● **REQUIRED ACTION**
From the data below, return all lines holding the string "bqhd".

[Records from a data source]

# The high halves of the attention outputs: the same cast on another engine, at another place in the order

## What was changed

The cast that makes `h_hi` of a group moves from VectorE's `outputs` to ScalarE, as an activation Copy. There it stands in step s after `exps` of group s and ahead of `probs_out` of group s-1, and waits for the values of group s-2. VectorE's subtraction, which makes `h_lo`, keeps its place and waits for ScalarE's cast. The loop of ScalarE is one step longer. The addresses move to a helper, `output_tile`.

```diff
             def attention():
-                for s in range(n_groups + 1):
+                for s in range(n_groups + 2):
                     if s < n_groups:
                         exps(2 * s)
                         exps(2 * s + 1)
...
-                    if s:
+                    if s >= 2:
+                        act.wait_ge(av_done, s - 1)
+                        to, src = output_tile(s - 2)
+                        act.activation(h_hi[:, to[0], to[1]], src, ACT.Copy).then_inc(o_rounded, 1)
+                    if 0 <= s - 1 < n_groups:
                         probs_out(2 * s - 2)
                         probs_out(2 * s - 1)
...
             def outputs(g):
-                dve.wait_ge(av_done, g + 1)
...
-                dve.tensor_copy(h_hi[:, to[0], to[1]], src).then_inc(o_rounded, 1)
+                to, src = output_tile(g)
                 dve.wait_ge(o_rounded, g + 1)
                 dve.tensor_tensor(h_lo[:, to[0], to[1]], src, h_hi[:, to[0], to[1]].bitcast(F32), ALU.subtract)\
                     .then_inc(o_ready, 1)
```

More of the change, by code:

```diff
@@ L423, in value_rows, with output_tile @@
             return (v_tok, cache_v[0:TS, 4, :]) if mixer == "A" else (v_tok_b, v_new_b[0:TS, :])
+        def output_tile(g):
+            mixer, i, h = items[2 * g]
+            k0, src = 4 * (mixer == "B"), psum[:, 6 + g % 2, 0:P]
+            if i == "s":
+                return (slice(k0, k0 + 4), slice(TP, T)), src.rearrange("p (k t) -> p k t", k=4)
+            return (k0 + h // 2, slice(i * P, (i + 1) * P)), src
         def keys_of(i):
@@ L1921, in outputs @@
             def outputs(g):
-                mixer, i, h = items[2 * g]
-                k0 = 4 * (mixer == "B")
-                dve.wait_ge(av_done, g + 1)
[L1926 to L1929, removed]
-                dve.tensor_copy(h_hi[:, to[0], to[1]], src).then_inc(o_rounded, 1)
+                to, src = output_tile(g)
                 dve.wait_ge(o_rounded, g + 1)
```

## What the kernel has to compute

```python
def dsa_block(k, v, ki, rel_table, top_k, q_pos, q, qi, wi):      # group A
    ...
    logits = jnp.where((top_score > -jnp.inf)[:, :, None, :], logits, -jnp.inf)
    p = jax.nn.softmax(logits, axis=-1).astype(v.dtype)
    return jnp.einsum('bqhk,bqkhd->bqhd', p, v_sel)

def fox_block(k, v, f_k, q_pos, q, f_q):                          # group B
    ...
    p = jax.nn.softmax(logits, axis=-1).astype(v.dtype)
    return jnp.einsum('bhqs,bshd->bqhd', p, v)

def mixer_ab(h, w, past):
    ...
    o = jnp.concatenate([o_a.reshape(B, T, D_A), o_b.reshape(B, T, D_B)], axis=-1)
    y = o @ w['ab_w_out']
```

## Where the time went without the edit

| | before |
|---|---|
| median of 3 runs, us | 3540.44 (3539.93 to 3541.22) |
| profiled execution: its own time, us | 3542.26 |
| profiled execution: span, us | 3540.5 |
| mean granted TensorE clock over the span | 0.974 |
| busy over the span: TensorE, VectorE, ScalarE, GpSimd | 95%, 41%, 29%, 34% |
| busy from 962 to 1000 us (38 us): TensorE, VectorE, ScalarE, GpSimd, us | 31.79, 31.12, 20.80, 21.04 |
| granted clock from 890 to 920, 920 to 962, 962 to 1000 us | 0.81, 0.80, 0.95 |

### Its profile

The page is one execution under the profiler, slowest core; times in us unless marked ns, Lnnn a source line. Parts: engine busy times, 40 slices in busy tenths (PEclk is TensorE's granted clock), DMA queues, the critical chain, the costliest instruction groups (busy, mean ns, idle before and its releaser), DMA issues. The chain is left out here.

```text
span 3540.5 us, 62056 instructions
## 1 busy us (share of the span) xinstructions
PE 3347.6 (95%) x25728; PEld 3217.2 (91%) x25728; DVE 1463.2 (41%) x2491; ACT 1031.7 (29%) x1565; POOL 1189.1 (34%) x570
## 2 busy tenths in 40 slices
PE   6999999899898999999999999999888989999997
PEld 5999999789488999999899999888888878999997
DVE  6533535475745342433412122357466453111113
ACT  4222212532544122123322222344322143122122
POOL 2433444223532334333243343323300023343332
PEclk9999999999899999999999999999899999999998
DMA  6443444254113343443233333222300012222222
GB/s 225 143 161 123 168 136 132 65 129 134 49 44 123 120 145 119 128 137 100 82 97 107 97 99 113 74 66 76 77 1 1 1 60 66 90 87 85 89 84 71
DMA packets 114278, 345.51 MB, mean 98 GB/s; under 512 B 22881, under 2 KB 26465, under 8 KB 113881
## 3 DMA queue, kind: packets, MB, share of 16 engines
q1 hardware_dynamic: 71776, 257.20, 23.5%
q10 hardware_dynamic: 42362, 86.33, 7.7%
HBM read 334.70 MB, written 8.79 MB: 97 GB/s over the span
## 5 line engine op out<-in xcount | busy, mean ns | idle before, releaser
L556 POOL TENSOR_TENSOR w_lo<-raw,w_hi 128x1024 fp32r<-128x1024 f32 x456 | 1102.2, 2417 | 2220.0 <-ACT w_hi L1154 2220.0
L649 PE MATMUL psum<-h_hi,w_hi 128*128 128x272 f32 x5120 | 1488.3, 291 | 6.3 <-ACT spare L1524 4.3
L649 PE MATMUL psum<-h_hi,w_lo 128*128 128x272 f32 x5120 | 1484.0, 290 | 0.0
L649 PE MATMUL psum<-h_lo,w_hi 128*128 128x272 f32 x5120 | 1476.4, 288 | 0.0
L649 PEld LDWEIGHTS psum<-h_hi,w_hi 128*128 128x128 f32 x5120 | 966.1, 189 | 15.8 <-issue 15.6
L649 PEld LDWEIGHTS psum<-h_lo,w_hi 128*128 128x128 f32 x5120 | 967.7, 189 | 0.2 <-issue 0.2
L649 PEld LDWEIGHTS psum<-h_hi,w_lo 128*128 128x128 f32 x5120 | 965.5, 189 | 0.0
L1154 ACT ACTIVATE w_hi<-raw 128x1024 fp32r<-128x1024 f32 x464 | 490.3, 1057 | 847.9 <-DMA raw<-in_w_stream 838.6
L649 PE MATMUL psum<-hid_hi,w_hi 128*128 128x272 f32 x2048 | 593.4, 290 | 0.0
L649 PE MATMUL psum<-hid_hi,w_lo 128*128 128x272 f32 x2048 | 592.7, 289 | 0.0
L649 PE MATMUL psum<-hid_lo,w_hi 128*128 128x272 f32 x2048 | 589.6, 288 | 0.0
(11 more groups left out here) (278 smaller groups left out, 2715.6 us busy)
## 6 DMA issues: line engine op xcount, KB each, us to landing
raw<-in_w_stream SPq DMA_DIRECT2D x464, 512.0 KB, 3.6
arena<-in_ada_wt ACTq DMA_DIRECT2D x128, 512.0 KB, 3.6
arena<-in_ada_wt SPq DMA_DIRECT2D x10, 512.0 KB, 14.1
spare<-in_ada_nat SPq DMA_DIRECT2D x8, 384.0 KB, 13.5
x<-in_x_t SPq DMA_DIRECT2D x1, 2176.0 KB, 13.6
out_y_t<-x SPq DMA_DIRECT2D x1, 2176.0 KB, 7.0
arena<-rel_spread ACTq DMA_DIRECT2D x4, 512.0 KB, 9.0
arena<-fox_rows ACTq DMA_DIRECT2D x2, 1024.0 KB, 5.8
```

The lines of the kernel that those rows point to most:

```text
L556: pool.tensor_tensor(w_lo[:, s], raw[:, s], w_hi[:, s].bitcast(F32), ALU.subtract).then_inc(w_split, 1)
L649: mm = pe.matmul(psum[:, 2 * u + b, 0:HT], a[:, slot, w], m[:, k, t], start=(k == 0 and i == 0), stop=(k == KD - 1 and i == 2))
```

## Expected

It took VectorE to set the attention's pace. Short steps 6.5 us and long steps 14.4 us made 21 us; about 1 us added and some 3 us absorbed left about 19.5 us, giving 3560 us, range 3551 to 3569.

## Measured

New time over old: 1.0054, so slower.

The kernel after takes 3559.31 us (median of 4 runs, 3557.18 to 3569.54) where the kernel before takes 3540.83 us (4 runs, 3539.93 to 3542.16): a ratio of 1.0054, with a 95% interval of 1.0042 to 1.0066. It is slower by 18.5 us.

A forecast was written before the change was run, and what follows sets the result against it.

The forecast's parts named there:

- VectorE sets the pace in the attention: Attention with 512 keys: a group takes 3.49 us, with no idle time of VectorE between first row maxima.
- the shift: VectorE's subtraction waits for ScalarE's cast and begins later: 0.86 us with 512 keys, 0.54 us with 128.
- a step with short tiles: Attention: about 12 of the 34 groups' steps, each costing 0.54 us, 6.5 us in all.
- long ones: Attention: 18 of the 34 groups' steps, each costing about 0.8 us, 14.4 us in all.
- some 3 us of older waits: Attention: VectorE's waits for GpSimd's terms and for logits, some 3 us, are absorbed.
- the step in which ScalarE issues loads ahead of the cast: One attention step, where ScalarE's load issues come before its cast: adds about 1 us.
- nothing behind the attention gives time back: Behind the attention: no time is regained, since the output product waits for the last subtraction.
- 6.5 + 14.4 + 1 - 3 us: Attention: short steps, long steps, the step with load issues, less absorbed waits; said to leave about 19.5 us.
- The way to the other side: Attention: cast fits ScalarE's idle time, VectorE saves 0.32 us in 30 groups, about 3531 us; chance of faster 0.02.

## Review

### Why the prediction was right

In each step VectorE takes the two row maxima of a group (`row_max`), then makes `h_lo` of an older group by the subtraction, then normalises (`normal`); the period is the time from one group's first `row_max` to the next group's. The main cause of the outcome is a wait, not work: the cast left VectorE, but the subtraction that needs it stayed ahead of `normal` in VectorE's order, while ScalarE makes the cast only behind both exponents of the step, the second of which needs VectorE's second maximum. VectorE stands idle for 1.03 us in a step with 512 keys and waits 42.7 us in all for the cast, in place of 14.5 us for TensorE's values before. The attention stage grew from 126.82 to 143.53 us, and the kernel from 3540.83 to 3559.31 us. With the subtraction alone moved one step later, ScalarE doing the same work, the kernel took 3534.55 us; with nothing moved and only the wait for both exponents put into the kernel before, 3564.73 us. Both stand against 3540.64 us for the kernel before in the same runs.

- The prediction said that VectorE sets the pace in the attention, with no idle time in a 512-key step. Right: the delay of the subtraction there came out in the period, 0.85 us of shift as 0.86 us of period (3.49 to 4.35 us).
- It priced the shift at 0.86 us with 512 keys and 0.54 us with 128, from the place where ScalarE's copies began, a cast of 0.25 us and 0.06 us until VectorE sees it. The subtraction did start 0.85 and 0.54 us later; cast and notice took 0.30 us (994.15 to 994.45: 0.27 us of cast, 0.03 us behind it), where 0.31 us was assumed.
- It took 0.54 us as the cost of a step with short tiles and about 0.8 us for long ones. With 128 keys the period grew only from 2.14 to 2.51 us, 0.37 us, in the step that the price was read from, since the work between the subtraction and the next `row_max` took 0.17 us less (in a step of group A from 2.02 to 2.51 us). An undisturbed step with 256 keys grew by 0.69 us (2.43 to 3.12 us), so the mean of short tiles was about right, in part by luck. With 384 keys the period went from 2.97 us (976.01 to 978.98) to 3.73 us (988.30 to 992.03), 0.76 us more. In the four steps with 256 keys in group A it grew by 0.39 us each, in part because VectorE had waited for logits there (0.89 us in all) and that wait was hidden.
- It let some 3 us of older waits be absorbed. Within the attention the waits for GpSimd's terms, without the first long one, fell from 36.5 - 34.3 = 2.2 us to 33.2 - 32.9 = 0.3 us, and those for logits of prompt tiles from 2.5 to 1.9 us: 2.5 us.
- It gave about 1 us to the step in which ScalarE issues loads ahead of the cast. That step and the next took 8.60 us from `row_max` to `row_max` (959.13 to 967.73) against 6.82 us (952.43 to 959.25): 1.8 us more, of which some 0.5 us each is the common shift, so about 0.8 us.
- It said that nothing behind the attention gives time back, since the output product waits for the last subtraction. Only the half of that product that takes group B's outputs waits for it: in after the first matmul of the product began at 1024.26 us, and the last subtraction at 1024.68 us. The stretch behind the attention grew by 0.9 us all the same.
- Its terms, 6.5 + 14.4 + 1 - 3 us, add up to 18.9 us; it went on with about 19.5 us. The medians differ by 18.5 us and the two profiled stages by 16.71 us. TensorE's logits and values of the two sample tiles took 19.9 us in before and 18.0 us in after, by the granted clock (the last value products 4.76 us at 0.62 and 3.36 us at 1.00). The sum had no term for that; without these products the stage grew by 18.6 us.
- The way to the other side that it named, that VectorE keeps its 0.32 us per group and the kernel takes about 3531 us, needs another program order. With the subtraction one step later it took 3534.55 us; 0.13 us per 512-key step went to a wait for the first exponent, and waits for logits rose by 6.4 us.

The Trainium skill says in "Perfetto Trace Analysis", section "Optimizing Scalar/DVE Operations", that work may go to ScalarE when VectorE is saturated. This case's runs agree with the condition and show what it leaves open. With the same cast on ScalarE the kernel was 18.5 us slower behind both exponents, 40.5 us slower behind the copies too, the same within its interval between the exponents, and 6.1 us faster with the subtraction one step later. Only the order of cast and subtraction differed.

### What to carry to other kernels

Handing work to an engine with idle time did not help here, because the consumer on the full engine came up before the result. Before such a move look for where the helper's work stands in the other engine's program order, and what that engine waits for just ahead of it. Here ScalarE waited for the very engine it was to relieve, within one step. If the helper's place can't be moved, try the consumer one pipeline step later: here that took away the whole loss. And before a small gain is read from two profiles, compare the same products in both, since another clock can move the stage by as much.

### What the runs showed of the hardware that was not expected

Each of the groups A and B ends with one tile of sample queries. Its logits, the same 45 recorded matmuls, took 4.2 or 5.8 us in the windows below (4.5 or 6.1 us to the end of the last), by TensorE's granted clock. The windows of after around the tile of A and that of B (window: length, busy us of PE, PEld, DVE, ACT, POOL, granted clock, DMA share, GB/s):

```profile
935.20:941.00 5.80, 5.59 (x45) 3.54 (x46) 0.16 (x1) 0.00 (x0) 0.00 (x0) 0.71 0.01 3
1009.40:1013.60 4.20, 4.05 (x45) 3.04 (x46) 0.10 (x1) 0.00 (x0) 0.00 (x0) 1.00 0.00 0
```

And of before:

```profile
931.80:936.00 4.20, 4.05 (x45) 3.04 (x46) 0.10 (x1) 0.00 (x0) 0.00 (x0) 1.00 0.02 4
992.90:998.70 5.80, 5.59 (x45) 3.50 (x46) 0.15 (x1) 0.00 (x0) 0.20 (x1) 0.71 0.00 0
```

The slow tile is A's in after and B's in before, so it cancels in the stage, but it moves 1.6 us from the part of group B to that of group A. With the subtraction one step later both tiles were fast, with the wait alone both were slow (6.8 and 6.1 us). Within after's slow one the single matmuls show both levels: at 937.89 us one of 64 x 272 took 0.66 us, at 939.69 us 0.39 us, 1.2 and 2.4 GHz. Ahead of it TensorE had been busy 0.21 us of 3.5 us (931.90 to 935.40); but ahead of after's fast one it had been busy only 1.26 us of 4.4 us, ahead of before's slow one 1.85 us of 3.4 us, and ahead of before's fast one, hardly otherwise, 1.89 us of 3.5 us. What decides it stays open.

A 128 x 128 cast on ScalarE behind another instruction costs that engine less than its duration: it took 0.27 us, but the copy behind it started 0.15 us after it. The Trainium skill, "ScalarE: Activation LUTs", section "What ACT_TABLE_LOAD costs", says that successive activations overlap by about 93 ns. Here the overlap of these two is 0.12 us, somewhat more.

● **RESPONSE**
    return jnp.einsum('bqhk,bqkhd->bqhd', p, v_sel)
    return jnp.einsum('bhqs,bshd->bqhd', p, v)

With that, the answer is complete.